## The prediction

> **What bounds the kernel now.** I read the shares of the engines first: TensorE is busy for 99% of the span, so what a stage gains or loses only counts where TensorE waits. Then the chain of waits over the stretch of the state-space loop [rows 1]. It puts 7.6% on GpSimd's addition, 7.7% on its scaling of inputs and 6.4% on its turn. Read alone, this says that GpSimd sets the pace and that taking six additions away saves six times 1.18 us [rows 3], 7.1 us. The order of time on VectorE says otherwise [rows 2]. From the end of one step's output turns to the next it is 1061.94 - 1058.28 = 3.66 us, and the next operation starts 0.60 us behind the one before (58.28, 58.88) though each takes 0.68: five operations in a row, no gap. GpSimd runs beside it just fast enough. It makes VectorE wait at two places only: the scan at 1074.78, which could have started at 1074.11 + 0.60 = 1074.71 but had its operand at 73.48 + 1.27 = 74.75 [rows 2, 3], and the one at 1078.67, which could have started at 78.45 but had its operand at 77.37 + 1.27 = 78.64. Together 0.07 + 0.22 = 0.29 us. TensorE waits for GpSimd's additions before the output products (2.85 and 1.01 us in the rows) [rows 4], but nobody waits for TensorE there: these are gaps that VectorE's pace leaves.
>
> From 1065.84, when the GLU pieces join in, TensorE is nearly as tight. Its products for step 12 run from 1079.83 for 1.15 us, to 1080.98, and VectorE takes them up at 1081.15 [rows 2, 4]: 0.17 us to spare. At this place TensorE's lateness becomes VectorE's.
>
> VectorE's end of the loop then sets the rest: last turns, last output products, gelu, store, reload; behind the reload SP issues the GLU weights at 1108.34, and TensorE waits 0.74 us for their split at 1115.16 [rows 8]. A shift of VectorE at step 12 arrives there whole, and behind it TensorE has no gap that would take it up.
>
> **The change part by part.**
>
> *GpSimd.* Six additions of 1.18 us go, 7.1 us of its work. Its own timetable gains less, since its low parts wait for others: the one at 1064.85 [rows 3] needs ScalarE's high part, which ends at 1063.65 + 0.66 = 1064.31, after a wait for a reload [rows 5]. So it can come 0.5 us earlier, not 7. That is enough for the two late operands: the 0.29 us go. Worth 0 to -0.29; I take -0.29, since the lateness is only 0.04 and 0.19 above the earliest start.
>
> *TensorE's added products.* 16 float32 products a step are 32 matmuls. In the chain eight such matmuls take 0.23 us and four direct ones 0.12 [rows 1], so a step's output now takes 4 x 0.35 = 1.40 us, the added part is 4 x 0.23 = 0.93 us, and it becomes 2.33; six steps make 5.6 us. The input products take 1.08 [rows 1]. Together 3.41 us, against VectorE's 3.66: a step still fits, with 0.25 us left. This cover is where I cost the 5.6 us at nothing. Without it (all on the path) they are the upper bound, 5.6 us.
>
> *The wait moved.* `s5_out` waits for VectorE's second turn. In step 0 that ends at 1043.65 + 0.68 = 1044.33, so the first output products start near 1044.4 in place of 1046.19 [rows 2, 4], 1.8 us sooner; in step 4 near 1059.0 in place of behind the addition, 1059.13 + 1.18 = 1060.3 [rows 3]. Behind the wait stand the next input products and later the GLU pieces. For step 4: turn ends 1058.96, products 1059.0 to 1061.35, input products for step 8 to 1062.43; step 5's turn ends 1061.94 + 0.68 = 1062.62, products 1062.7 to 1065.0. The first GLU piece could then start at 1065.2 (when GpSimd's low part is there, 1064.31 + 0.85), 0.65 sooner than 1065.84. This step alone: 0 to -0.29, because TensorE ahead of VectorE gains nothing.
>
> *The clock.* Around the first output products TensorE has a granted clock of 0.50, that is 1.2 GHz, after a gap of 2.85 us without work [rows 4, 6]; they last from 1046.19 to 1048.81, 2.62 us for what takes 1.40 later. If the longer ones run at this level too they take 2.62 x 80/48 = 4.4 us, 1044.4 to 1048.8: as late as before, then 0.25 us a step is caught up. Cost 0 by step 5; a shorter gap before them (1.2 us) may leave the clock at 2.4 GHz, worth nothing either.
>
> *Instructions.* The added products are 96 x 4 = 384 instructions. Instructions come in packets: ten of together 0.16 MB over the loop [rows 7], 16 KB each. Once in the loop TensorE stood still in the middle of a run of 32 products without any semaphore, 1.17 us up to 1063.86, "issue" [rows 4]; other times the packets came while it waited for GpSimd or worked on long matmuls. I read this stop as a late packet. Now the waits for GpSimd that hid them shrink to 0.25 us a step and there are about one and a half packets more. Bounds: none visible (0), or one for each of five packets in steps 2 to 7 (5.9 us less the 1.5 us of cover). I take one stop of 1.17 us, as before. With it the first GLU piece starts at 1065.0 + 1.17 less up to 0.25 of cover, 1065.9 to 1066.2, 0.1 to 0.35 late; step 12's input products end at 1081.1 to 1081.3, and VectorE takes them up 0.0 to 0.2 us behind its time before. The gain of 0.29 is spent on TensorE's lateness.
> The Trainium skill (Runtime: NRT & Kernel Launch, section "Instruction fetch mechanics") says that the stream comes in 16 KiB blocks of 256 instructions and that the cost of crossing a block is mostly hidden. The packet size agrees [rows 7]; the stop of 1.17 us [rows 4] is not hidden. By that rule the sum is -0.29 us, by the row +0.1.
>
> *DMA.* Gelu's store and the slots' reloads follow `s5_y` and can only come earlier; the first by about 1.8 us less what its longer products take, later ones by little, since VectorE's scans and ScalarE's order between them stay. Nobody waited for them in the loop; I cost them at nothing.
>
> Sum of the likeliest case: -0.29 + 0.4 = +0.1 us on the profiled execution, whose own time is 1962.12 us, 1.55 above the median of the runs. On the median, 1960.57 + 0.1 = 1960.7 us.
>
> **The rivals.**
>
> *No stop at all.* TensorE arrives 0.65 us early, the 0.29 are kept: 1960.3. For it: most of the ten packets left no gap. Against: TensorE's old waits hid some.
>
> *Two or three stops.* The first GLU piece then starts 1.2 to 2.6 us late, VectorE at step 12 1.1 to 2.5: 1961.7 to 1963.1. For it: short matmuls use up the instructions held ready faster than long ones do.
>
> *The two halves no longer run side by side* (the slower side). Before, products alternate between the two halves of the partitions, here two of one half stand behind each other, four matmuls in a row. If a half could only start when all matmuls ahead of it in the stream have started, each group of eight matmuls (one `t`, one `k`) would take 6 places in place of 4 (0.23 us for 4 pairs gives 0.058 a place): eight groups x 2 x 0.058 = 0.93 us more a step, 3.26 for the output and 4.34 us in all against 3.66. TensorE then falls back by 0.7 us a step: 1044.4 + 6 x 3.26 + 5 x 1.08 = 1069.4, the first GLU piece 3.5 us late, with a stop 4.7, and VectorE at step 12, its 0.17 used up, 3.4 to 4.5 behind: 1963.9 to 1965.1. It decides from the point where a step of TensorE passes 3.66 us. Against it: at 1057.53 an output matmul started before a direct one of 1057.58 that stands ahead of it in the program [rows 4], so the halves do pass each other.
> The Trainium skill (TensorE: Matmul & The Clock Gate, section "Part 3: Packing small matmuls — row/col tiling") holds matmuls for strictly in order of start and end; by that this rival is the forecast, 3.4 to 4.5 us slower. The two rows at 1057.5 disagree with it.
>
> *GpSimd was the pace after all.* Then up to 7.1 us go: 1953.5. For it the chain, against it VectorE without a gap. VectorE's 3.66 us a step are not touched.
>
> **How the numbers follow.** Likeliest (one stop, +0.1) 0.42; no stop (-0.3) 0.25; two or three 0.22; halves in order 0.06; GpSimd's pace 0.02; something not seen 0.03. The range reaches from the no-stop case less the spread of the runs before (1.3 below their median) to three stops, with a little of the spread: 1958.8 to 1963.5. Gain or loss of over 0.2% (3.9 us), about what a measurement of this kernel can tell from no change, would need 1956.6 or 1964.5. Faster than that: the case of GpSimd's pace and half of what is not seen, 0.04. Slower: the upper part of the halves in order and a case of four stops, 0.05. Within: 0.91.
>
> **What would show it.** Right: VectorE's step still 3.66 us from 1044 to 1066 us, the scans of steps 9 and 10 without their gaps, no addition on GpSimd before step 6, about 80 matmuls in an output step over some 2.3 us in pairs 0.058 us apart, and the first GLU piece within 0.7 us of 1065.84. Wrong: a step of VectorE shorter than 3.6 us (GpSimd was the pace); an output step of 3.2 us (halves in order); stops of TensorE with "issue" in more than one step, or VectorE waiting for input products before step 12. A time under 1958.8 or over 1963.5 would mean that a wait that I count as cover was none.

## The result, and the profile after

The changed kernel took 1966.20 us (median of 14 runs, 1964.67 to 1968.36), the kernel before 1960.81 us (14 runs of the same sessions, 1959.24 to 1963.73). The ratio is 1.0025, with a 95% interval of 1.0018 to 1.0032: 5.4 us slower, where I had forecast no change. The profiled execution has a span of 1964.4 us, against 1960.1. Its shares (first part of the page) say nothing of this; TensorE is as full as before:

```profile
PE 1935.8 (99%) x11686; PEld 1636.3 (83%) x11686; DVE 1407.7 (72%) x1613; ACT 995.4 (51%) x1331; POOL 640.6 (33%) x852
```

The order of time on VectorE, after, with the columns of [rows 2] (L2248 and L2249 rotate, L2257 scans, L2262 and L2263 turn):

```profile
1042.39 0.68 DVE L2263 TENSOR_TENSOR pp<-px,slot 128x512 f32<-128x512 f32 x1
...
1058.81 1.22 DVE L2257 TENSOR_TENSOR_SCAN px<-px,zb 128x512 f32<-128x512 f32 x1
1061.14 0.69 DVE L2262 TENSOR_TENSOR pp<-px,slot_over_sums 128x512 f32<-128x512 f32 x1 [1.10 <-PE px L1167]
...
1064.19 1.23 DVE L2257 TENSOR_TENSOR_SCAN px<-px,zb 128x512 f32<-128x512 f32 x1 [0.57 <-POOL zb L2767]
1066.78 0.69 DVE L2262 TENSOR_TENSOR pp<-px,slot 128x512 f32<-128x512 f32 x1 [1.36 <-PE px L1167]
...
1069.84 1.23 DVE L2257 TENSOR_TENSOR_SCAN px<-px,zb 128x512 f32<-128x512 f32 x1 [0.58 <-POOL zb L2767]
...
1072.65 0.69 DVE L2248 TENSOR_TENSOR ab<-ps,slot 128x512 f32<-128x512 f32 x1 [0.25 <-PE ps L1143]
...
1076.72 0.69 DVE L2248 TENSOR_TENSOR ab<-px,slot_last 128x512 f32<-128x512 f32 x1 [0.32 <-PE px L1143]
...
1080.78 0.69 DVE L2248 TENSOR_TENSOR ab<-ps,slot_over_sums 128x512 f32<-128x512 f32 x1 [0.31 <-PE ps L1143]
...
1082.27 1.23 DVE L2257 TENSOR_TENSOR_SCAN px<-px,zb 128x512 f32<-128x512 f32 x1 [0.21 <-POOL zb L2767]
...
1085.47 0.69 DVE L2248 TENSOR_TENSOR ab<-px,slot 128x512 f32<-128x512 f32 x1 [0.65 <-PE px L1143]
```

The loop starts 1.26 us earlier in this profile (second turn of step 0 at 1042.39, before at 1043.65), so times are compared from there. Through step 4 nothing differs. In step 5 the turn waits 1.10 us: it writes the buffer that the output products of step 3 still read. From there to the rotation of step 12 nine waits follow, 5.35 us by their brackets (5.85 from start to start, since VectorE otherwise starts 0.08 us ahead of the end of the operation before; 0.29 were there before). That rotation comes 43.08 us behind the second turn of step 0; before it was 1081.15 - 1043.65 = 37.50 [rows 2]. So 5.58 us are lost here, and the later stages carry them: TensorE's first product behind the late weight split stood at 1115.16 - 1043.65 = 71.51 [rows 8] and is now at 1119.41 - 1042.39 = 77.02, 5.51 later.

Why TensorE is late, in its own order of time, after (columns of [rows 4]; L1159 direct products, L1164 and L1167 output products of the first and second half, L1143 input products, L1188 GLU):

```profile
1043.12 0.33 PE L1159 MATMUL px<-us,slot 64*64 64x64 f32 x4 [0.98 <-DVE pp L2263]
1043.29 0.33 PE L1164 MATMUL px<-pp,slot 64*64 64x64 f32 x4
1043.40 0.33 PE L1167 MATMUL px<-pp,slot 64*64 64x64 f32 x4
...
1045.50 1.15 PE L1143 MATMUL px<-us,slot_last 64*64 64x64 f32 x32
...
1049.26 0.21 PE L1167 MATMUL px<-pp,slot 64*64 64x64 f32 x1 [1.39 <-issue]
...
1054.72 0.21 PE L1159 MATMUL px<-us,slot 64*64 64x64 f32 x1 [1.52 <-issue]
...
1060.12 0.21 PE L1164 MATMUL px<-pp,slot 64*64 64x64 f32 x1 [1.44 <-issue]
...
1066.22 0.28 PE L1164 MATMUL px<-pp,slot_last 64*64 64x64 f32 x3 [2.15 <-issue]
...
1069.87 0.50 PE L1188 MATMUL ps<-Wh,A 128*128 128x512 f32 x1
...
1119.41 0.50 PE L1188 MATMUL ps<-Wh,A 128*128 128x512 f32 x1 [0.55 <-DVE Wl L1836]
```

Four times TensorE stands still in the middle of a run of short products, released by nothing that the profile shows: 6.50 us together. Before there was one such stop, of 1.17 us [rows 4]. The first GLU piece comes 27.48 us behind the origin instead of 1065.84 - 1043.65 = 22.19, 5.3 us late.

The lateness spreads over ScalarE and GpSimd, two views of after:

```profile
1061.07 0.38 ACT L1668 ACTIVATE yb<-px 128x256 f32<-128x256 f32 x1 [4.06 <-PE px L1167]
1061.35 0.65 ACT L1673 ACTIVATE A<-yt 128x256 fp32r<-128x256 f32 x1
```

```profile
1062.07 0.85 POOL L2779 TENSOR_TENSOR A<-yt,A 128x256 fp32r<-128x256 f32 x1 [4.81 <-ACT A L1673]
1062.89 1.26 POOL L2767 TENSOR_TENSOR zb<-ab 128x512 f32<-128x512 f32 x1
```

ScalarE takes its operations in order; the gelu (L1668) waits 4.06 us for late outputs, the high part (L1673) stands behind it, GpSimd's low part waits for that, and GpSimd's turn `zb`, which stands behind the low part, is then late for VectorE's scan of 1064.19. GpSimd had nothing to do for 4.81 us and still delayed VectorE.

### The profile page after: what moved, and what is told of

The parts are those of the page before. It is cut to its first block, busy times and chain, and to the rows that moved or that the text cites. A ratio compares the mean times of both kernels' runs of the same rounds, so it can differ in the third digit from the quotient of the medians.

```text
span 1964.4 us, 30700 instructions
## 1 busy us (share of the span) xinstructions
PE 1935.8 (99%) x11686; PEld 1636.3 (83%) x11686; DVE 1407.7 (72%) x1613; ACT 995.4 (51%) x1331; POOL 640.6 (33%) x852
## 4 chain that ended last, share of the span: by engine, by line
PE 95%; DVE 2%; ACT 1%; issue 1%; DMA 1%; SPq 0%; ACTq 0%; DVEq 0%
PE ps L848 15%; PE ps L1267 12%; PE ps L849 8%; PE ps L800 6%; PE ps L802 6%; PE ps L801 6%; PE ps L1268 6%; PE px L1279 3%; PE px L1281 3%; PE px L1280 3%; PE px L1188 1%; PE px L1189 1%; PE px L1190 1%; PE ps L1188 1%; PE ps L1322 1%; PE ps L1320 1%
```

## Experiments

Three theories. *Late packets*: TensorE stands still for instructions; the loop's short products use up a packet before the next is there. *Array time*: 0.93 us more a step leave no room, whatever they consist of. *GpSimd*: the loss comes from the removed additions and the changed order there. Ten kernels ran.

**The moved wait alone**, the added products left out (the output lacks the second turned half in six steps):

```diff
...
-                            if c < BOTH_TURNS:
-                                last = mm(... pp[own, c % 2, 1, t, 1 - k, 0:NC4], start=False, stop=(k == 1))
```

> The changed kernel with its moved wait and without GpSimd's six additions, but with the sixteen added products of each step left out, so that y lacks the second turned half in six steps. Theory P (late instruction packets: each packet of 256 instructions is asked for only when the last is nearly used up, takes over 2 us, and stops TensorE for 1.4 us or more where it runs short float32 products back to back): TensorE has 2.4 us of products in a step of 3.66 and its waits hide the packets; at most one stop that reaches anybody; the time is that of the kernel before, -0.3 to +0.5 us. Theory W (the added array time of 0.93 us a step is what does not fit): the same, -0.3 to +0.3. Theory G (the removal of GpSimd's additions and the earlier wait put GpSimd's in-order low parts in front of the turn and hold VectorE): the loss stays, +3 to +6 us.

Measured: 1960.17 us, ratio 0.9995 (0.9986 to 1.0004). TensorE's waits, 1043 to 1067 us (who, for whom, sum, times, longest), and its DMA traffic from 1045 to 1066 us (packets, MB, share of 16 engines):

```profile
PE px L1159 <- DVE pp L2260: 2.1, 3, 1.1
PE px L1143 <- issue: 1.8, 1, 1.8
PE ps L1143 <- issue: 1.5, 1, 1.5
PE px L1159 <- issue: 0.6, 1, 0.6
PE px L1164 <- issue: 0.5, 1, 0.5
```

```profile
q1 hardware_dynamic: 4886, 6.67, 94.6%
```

---

_DESCRIPTION OF THE TASK:_ Show, from the material above, each line that includes the string "becomes".

_SOLUTION FOR THIS PROBLEM:_
> From 1065.84, when the GLU pieces join in, TensorE is nearly as tight. Its products for step 12 run from 1079.83 for 1.15 us, to 1080.98, and VectorE takes them up at 1081.15 [rows 2, 4]: 0.17 us to spare. At this place TensorE's lateness becomes VectorE's.
> *TensorE's added products.* 16 float32 products a step are 32 matmuls. In the chain eight such matmuls take 0.23 us and four direct ones 0.12 [rows 1], so a step's output now takes 4 x 0.35 = 1.40 us, the added part is 4 x 0.23 = 0.93 us, and it becomes 2.33; six steps make 5.6 us. The input products take 1.08 [rows 1]. Together 3.41 us, against VectorE's 3.66: a step still fits, with 0.25 us left. This cover is where I cost the 5.6 us at nothing. Without it (all on the path) they are the upper bound, 5.6 us.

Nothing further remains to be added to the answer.